Below are records; state how many of their lines hold the word "timelines", and give only the figure.

Start of Records shown

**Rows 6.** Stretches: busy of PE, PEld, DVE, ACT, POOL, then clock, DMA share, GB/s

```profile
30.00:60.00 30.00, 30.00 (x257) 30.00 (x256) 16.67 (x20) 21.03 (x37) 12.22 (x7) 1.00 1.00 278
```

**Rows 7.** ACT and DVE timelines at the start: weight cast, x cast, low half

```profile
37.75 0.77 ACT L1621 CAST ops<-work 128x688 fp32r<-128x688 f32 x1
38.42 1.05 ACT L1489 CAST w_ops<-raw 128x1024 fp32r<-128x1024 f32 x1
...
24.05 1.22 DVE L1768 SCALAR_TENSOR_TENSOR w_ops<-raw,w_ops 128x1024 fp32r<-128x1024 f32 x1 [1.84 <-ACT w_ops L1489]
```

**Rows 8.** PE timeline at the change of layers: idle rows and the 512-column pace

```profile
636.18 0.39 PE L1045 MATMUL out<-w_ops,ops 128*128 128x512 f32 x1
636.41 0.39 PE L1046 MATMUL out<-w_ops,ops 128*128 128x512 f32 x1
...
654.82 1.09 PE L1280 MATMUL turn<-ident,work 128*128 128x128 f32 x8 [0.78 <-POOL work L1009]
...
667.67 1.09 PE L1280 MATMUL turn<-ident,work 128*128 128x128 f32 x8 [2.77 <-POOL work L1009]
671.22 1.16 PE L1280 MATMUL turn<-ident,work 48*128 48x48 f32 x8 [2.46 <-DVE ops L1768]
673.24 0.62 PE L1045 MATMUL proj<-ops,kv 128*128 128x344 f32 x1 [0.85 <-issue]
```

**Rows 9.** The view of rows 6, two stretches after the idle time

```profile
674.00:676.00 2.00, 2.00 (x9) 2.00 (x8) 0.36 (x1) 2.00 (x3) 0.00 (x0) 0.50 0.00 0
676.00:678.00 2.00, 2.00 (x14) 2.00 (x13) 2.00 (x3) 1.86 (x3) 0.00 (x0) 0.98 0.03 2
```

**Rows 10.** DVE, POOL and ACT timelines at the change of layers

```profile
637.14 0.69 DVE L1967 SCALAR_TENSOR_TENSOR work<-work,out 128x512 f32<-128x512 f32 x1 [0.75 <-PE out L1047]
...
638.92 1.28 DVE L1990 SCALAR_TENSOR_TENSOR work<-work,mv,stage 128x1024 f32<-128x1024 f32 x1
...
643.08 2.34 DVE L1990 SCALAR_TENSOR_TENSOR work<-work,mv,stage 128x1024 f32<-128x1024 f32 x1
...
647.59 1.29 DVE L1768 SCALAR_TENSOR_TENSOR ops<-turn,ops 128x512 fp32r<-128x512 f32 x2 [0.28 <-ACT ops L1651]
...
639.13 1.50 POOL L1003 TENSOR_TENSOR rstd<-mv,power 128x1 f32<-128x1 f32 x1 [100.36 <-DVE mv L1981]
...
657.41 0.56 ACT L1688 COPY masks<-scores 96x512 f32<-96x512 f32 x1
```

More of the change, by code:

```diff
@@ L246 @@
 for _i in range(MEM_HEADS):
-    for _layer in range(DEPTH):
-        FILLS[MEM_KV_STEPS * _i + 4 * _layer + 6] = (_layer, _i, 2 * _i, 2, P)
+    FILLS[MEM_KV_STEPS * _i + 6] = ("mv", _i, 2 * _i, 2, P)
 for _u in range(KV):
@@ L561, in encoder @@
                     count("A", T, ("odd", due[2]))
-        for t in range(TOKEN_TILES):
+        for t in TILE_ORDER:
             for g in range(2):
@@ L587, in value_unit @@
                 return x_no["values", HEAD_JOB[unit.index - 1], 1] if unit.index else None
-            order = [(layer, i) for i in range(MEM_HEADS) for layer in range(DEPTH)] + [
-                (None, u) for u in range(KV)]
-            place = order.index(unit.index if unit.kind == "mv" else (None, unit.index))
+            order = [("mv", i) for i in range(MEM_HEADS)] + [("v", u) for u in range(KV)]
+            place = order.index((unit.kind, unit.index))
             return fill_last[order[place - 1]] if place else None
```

End of Records shown

• Exercise response
2